◆ EXERCISE
Your task is to gather the lines below that hold the string "both".

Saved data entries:
##########
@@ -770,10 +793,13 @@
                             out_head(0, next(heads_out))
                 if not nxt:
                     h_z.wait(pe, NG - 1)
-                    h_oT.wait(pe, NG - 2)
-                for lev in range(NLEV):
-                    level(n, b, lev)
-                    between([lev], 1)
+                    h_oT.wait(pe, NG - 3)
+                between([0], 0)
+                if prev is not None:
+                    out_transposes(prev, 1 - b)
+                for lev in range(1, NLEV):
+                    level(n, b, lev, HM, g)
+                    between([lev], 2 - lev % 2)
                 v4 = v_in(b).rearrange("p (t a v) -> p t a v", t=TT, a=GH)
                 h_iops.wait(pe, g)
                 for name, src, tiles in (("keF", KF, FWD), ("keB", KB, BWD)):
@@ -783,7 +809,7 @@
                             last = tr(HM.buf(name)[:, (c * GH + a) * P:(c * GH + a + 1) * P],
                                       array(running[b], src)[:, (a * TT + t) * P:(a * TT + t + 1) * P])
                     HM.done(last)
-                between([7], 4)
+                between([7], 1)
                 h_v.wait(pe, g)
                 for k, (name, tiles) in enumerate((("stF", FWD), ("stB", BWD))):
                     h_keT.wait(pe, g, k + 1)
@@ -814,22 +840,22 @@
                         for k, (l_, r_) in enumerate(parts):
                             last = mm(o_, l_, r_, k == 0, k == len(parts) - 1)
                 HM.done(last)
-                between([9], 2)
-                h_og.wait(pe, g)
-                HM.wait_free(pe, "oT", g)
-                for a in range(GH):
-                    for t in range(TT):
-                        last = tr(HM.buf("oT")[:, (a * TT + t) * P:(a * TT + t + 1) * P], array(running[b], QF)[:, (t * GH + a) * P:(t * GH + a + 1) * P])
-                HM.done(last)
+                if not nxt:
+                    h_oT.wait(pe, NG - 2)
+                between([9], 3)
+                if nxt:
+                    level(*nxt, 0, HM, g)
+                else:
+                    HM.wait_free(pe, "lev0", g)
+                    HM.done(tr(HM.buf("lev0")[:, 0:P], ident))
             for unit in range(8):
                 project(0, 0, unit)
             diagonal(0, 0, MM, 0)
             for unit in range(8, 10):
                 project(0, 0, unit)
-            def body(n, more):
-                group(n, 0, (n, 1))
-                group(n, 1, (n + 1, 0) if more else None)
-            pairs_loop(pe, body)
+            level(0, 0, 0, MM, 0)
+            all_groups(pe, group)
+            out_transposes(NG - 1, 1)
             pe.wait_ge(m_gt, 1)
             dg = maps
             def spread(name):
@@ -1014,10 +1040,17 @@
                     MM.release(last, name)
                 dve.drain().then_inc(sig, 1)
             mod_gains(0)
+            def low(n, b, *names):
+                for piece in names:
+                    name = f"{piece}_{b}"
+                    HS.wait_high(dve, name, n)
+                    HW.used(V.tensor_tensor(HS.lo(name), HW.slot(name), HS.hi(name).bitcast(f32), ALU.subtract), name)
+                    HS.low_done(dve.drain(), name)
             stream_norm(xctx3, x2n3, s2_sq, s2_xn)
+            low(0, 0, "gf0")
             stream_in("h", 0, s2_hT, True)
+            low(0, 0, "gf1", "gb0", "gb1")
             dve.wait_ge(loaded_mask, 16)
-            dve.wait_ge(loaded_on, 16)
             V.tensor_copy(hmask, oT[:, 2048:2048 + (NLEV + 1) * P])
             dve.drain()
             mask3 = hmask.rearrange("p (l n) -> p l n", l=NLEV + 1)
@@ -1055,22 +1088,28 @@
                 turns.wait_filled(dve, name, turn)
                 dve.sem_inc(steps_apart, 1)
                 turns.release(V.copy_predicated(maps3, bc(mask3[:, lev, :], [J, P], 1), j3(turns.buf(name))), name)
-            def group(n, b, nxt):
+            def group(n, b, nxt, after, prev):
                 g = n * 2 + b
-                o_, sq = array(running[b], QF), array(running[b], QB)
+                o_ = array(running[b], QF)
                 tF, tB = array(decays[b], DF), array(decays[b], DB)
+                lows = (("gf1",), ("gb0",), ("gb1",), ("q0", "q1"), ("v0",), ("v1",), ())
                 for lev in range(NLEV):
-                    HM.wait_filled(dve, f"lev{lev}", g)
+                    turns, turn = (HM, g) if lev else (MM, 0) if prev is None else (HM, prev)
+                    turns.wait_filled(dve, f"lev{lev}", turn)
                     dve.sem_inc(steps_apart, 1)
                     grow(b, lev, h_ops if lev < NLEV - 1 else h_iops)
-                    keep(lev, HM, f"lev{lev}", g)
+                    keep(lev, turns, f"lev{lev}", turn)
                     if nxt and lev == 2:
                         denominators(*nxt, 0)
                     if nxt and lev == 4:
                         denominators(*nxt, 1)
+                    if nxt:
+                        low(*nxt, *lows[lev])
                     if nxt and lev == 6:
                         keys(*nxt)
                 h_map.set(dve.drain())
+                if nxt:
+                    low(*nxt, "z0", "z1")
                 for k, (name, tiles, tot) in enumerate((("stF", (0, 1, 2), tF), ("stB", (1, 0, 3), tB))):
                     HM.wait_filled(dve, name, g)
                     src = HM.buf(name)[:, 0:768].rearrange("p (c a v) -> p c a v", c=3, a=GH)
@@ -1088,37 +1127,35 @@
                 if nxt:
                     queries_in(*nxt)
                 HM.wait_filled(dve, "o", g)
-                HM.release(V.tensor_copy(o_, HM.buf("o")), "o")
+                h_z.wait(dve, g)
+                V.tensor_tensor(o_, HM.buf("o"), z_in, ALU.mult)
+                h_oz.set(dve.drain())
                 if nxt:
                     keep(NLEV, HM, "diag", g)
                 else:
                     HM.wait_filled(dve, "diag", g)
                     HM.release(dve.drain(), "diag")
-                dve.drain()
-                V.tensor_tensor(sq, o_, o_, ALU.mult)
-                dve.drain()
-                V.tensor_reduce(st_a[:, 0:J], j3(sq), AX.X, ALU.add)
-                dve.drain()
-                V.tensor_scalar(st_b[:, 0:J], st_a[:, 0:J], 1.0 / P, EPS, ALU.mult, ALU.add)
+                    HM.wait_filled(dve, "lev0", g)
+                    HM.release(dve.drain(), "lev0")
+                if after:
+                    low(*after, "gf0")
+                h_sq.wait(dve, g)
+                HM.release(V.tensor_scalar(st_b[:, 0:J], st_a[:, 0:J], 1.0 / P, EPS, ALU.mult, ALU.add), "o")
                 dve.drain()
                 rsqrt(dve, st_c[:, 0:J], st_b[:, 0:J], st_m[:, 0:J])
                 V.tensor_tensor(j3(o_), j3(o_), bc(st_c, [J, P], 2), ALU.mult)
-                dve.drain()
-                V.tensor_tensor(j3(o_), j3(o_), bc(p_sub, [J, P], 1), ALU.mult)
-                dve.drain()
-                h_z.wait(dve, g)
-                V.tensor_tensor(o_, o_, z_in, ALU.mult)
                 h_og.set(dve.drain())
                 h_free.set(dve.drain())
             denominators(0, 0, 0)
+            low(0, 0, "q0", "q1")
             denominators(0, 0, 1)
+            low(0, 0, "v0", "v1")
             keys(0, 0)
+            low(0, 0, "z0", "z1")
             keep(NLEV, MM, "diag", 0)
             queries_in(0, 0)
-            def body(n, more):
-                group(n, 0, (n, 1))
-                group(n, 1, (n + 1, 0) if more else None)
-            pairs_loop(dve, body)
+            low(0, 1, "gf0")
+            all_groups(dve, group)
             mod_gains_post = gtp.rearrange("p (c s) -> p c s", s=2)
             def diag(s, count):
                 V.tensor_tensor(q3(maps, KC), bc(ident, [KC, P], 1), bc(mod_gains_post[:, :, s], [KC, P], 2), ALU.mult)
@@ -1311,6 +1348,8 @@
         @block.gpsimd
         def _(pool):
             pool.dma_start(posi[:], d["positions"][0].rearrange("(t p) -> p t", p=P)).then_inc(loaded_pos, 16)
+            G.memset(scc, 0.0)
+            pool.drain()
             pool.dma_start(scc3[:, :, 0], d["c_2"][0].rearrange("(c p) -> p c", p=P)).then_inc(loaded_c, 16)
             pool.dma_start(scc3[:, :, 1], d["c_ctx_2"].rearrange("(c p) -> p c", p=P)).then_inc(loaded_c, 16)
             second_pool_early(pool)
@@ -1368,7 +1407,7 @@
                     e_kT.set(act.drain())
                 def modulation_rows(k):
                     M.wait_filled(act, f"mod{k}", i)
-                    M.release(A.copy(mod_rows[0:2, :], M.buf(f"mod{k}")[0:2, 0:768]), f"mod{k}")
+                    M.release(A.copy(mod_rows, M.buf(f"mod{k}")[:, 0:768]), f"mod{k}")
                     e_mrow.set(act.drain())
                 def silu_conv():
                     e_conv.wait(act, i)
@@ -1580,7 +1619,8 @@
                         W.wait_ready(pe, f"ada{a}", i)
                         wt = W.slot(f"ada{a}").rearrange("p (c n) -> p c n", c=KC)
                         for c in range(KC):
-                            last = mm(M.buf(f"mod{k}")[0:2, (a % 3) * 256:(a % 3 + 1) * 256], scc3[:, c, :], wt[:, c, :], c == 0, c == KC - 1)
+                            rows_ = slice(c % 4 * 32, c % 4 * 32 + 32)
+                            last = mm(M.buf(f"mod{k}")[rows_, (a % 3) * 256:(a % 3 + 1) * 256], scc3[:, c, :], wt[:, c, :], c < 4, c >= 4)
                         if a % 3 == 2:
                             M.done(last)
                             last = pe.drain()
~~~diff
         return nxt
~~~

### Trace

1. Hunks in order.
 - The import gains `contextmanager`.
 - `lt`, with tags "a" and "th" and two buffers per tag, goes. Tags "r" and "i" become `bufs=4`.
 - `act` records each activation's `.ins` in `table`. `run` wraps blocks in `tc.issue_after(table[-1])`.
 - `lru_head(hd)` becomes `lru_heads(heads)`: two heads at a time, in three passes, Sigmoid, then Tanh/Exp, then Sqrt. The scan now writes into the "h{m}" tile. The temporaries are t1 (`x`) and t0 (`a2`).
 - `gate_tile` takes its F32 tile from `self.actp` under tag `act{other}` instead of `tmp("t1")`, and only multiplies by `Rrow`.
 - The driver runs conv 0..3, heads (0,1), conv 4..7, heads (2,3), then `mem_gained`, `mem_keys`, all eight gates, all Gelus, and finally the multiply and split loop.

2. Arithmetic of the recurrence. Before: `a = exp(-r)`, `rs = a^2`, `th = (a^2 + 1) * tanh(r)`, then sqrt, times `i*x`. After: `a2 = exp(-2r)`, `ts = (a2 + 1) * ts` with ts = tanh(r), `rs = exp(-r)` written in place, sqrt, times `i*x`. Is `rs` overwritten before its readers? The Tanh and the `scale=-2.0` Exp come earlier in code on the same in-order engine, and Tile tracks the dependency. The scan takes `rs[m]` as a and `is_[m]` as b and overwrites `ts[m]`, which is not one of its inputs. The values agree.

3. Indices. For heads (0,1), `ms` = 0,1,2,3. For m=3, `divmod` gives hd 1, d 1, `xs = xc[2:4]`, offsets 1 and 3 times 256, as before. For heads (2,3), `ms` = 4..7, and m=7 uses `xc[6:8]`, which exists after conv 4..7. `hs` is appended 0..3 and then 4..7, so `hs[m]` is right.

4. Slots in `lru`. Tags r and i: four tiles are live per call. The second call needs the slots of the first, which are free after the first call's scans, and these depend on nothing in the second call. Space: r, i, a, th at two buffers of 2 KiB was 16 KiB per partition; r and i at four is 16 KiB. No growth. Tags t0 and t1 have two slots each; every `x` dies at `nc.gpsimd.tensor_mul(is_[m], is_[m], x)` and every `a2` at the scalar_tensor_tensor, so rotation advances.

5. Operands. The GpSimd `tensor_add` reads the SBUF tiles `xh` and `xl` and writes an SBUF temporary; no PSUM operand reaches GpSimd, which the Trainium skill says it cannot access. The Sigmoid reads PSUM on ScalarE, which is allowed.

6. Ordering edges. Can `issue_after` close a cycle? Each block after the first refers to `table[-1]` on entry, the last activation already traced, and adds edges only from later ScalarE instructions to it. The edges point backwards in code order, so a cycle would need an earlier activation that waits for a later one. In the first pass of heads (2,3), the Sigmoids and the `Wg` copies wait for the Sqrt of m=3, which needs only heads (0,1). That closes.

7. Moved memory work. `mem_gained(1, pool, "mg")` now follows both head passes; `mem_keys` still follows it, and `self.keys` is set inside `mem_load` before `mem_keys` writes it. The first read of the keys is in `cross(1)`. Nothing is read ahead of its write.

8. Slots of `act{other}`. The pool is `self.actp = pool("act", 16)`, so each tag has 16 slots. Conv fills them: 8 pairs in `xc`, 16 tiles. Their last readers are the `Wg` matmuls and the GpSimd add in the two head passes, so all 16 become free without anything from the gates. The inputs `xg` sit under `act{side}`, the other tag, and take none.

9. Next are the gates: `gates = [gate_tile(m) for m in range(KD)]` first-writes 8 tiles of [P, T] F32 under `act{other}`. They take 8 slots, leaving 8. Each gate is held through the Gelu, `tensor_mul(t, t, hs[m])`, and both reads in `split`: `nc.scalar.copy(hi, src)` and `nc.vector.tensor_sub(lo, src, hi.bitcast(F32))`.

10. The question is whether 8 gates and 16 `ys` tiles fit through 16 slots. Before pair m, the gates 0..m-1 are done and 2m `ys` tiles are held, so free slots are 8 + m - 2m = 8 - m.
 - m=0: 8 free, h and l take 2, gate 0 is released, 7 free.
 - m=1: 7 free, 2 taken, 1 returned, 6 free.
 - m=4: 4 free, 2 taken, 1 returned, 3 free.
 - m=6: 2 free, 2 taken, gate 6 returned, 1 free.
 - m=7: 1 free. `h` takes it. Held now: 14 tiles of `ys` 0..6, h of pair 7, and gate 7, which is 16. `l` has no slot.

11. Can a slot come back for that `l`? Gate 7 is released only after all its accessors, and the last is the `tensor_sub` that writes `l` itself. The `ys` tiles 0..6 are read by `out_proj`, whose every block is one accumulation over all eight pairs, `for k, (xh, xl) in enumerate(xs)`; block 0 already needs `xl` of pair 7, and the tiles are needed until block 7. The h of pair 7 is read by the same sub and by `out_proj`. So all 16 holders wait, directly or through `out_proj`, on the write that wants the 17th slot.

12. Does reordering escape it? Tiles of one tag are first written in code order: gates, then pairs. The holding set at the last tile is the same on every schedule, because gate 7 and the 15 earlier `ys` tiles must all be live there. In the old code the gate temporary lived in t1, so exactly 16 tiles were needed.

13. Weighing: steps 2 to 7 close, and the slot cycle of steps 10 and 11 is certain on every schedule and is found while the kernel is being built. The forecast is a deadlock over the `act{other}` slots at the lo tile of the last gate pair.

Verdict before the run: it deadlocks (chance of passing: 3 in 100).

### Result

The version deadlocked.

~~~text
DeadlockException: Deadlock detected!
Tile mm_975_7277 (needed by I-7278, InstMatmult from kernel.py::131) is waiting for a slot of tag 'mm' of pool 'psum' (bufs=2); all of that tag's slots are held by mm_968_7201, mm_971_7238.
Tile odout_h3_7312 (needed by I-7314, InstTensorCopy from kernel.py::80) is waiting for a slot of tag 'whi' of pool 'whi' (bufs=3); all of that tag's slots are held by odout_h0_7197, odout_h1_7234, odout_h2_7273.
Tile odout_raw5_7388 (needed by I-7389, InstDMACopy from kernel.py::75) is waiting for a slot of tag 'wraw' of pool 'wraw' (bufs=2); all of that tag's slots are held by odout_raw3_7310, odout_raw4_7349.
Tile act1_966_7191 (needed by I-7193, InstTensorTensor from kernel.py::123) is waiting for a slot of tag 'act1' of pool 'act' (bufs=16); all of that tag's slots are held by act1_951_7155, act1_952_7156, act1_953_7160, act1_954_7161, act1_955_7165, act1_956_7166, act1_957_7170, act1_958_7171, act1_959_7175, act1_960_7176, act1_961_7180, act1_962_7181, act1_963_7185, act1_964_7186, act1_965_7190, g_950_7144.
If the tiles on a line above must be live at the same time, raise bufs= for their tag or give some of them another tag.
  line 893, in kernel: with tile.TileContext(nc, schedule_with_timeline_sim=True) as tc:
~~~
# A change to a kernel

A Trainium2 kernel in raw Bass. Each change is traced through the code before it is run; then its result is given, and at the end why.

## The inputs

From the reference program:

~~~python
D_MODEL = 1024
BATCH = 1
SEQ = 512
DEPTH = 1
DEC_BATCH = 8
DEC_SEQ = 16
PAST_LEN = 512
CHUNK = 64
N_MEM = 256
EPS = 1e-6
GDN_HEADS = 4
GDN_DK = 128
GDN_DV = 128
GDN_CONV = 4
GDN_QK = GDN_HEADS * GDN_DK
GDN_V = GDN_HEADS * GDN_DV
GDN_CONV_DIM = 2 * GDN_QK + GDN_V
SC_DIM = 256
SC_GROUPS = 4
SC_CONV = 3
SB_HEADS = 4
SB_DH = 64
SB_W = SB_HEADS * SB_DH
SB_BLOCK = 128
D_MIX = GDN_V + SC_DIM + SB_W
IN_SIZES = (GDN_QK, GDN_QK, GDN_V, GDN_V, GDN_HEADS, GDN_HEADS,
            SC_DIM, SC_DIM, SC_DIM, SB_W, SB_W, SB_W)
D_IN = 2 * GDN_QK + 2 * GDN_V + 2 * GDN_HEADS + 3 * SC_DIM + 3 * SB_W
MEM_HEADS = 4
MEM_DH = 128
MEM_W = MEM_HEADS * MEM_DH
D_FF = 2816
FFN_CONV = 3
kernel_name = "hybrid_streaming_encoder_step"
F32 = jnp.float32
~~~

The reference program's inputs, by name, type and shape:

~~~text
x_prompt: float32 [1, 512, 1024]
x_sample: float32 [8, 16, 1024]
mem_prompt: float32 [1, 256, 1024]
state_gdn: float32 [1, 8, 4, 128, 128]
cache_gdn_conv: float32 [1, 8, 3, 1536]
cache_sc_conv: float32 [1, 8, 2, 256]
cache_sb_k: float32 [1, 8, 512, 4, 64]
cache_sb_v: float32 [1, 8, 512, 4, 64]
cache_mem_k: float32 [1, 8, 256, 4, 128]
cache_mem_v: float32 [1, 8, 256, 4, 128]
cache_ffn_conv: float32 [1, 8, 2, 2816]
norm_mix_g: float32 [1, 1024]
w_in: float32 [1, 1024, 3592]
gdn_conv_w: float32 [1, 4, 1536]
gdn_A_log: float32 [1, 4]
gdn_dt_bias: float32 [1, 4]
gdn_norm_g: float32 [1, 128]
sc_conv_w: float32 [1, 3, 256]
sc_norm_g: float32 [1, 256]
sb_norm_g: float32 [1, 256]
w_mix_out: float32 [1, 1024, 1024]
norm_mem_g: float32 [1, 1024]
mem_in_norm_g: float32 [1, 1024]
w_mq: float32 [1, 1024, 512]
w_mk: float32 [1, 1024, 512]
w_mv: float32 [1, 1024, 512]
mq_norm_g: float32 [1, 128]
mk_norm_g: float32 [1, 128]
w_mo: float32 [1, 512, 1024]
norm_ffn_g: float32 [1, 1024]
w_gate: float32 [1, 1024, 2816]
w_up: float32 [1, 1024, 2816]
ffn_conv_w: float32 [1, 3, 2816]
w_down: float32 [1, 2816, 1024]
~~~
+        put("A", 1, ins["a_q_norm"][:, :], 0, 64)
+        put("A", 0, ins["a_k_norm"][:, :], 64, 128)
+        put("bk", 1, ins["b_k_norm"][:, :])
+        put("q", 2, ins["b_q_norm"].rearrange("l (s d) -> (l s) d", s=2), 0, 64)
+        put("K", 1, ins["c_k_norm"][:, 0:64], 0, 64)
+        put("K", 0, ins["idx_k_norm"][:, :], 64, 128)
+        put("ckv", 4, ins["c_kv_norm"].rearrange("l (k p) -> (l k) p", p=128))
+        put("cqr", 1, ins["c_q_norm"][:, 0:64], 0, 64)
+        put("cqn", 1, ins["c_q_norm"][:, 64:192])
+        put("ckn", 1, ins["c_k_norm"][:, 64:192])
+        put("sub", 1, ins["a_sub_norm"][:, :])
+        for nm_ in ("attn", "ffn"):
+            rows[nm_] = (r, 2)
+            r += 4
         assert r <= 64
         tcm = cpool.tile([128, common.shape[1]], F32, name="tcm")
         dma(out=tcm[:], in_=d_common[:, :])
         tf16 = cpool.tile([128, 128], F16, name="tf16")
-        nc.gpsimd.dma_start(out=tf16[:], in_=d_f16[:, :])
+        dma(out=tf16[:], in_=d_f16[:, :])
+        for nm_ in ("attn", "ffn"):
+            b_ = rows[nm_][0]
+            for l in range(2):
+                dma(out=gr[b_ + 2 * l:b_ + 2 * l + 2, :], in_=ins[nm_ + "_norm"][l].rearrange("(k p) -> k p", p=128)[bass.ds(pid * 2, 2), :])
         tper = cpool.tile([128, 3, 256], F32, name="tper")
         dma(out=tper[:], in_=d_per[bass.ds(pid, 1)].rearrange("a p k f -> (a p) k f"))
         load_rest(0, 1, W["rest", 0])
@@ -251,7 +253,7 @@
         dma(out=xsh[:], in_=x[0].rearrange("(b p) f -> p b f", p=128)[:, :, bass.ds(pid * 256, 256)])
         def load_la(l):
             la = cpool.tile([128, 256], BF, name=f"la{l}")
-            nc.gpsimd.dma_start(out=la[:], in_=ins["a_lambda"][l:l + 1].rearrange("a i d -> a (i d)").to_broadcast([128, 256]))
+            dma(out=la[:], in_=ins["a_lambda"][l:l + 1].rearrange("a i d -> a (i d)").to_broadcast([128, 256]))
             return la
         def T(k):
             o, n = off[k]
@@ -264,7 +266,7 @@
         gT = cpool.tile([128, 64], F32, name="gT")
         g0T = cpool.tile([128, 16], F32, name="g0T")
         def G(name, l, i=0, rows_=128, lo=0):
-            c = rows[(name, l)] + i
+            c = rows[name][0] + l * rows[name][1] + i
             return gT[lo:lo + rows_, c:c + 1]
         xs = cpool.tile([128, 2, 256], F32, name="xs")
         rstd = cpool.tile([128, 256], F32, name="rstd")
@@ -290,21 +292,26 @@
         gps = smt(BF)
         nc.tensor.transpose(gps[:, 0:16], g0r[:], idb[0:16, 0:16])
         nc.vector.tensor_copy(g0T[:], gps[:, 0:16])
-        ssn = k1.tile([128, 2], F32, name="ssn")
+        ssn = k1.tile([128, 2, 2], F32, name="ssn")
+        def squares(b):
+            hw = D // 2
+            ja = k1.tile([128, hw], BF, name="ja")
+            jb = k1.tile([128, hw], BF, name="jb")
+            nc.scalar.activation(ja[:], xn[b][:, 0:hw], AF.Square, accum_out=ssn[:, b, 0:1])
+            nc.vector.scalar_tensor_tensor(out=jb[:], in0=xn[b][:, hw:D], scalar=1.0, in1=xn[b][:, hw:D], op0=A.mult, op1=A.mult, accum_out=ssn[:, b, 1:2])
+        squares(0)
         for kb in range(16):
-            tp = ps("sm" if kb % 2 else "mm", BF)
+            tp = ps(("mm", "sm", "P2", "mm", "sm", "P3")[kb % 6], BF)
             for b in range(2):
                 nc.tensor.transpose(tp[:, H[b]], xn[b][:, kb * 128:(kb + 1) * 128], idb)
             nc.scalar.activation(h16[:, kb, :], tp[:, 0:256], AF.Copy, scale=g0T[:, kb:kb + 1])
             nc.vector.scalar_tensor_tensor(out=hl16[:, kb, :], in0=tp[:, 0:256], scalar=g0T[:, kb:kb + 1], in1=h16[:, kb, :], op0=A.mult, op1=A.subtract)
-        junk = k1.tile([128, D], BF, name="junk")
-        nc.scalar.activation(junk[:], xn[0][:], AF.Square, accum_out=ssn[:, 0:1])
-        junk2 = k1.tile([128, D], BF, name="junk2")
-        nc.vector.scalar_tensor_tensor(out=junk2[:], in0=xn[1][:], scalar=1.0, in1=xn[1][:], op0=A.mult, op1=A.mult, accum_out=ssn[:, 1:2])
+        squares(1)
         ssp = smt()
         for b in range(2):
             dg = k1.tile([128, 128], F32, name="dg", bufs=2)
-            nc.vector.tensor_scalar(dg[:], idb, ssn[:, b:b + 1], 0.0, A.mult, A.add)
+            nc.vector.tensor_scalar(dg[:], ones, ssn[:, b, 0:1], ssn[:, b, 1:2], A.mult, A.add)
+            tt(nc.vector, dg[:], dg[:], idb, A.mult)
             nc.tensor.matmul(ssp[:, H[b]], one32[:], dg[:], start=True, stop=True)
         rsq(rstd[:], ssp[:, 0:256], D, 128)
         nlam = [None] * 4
##########
◆ OUTPUT
7. Moved memory work. `mem_gained(1, pool, "mg")` now follows both head passes; `mem_keys` still follows it, and `self.keys` is set inside `mem_load` before `mem_keys` writes it. The first read of the keys is in `cross(1)`. Nothing is read ahead of its write.
9. Next are the gates: `gates = [gate_tile(m) for m in range(KD)]` first-writes 8 tiles of [P, T] F32 under `act{other}`. They take 8 slots, leaving 8. Each gate is held through the Gelu, `tensor_mul(t, t, hs[m])`, and both reads in `split`: `nc.scalar.copy(hi, src)` and `nc.vector.tensor_sub(lo, src, hi.bitcast(F32))`.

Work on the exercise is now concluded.